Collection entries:
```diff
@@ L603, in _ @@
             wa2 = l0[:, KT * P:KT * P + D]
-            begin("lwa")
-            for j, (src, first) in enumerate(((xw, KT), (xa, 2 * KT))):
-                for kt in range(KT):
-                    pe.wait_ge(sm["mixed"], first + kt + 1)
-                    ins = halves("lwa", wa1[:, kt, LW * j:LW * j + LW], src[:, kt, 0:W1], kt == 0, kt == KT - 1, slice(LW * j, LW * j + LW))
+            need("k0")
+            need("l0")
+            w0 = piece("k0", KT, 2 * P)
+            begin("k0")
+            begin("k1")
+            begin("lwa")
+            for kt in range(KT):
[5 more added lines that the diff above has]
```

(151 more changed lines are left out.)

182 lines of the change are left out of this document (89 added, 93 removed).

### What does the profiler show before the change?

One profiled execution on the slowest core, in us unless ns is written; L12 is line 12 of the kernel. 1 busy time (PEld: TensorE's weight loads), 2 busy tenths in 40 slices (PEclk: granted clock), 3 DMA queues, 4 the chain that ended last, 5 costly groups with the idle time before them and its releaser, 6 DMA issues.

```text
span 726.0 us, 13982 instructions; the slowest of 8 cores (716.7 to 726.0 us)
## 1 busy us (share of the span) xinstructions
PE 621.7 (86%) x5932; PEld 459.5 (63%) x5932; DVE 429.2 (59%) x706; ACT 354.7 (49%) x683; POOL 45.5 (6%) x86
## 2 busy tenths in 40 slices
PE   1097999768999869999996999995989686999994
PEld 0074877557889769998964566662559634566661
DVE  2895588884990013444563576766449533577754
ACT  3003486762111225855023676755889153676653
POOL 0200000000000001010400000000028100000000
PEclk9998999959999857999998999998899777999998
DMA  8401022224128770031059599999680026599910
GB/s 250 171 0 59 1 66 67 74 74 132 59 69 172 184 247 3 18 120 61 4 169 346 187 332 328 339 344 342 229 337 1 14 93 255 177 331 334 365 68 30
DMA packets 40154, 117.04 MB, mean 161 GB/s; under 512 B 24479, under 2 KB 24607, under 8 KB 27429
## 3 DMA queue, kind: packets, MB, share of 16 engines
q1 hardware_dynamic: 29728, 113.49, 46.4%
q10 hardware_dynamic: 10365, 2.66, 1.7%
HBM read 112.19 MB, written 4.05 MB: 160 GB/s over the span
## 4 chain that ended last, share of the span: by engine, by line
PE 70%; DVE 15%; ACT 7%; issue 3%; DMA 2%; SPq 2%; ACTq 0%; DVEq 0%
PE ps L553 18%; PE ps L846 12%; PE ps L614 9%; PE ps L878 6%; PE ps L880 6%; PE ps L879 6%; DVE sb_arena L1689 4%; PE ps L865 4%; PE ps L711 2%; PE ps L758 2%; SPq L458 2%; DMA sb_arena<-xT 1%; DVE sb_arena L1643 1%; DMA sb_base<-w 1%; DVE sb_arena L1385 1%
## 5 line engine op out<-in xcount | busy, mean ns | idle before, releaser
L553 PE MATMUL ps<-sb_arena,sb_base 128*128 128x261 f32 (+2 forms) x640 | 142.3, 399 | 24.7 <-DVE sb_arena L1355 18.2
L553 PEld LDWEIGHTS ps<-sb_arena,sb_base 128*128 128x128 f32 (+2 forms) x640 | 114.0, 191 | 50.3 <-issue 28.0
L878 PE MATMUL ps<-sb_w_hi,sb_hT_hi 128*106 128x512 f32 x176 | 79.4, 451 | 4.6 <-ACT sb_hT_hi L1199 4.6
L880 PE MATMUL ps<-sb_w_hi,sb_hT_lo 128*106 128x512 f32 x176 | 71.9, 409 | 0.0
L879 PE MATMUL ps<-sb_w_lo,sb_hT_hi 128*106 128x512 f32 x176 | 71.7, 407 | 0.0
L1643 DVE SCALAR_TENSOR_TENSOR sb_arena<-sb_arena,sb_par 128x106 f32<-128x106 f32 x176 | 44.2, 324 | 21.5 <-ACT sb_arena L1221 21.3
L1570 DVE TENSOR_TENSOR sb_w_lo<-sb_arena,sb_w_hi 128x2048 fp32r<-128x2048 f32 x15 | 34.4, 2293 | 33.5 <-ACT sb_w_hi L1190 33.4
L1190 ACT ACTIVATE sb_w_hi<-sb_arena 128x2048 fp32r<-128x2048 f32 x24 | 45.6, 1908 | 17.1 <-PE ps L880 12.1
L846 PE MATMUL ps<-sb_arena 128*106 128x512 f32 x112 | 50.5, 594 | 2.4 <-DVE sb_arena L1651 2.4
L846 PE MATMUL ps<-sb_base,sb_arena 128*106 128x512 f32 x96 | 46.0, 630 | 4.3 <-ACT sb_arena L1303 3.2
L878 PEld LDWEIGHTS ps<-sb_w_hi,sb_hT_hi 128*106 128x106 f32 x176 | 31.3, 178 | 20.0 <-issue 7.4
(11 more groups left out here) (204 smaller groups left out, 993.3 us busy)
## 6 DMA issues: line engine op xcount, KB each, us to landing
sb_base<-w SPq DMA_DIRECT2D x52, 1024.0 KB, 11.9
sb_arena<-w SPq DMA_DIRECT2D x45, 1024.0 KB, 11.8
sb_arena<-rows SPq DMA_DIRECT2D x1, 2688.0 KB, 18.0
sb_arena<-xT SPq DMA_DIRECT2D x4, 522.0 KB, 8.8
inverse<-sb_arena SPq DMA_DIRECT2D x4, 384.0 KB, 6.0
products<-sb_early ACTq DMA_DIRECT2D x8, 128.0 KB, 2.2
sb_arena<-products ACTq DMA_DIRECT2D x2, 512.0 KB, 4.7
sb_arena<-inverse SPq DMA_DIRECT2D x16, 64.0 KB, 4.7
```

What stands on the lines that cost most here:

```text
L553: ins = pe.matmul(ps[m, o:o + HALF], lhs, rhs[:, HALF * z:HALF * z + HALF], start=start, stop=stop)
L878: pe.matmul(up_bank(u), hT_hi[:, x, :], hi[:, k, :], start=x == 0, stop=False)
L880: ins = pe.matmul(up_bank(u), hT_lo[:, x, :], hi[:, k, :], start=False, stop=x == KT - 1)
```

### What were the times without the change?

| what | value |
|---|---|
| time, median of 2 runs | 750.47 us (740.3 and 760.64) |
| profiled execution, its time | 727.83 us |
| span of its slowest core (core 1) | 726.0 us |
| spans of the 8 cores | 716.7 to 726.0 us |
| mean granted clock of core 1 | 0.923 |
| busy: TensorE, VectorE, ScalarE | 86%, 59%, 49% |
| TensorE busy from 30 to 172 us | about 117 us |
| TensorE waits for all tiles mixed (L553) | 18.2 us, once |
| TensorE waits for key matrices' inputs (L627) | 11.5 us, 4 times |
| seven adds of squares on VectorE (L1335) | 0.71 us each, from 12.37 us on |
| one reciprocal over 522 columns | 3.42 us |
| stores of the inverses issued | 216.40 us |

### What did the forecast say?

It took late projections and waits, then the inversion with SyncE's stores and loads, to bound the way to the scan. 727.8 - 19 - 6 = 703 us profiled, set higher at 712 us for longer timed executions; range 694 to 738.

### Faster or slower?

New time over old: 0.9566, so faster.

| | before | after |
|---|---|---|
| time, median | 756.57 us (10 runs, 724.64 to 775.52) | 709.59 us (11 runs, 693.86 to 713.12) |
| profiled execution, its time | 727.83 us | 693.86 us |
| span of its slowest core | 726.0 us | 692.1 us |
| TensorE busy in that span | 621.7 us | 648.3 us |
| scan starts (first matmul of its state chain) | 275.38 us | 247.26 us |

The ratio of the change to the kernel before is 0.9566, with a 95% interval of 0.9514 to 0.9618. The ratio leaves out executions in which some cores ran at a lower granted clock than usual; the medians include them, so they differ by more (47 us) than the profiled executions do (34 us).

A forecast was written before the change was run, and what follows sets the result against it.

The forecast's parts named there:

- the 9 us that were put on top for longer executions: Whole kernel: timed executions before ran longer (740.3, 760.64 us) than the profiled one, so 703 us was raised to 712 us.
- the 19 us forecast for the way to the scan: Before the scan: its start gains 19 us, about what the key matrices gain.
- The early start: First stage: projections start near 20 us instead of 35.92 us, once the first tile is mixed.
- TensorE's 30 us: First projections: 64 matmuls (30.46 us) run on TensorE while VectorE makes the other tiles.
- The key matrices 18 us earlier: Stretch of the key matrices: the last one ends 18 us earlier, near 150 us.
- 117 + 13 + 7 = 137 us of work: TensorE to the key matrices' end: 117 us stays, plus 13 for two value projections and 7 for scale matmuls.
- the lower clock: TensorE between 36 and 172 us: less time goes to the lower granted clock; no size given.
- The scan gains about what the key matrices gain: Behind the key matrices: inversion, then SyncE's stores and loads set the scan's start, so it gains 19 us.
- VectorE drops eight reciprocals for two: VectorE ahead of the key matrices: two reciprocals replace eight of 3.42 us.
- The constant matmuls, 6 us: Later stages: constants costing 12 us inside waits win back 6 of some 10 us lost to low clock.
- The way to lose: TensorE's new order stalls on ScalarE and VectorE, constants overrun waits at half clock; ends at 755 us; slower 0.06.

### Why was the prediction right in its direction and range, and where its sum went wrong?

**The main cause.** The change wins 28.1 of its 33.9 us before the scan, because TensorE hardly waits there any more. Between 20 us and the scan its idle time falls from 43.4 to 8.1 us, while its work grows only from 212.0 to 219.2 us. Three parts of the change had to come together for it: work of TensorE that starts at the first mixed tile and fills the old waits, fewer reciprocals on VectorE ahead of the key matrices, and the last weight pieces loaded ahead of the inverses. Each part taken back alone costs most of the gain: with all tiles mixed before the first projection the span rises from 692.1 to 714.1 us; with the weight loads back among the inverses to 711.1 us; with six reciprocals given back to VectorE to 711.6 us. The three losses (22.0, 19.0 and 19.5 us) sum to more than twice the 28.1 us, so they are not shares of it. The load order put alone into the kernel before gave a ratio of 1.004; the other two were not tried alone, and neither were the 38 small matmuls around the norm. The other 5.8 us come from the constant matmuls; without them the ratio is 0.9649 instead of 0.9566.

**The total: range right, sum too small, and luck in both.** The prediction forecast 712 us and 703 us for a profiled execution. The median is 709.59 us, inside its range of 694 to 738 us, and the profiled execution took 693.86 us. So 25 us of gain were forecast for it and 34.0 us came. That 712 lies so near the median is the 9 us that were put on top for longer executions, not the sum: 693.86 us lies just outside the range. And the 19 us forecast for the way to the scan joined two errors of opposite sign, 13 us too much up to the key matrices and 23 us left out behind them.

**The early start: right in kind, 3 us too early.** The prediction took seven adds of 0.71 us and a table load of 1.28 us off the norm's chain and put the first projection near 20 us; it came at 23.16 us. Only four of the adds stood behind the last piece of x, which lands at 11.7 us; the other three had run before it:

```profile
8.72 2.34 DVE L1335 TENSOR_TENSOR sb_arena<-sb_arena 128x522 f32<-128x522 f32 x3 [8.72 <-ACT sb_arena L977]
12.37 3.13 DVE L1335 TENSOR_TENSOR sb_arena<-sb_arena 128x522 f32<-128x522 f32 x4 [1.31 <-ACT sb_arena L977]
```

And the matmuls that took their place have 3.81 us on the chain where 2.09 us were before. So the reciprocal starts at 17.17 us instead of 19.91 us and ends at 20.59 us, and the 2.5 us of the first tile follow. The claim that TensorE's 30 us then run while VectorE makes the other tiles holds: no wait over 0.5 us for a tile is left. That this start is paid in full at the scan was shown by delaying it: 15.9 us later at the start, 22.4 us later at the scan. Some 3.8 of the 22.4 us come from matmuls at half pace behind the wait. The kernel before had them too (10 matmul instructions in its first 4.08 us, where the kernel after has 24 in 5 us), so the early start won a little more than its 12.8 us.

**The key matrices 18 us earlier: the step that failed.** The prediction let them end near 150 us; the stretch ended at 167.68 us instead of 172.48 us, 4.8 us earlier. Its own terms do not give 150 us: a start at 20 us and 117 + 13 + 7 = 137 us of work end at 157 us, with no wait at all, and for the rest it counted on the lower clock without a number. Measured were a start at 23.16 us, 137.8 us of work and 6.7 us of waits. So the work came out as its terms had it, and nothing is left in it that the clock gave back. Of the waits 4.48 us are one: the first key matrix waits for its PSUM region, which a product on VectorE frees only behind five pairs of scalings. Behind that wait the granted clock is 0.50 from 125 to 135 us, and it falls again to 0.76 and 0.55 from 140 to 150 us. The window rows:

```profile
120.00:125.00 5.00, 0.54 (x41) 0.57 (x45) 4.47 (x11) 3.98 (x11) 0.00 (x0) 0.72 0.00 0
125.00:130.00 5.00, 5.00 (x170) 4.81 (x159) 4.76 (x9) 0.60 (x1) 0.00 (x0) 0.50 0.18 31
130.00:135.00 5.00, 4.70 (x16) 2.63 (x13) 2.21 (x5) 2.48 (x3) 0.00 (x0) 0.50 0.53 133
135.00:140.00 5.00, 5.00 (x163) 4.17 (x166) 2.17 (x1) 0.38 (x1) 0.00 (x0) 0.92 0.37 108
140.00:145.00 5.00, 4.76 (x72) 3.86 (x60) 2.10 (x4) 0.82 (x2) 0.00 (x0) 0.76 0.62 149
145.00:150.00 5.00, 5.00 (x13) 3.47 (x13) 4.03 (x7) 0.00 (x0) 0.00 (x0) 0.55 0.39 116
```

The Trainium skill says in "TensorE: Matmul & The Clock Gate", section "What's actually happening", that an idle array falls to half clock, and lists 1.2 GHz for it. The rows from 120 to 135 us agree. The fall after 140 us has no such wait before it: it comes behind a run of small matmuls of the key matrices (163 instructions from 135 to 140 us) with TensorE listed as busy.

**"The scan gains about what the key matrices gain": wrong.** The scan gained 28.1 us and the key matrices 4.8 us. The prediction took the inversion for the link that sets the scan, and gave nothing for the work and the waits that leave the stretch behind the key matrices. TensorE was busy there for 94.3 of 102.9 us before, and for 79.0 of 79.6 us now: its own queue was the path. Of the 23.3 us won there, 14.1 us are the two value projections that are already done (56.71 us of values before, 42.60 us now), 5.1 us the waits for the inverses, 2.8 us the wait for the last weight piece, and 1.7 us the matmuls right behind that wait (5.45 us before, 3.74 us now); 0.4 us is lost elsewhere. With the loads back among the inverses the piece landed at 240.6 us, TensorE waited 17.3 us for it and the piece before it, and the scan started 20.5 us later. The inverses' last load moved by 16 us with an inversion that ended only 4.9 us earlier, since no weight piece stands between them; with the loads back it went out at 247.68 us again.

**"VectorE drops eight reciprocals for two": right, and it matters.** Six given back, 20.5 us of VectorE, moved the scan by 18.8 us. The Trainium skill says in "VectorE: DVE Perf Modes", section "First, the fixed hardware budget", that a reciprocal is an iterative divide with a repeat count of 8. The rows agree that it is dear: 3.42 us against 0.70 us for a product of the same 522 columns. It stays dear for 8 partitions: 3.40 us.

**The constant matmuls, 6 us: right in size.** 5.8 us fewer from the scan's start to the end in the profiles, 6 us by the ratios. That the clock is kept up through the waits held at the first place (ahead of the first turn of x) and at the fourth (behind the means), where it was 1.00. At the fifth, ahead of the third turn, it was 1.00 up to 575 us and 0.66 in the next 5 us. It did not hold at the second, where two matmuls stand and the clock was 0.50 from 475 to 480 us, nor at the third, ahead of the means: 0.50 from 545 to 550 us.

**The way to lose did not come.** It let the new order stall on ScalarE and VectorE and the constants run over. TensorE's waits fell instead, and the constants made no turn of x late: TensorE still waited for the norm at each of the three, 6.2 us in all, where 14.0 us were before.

__TASK INSTRUCTIONS__.
Pick out every line above that holds the word "issues" and copy it.

__YOUR SOLUTION__.
One profiled execution on the slowest core, in us unless ns is written; L12 is line 12 of the kernel. 1 busy time (PEld: TensorE's weight loads), 2 busy tenths in 40 slices (PEclk: granted clock), 3 DMA queues, 4 the chain that ended last, 5 costly groups with the idle time before them and its releaser, 6 DMA issues.
## 6 DMA issues: line engine op xcount, KB each, us to landing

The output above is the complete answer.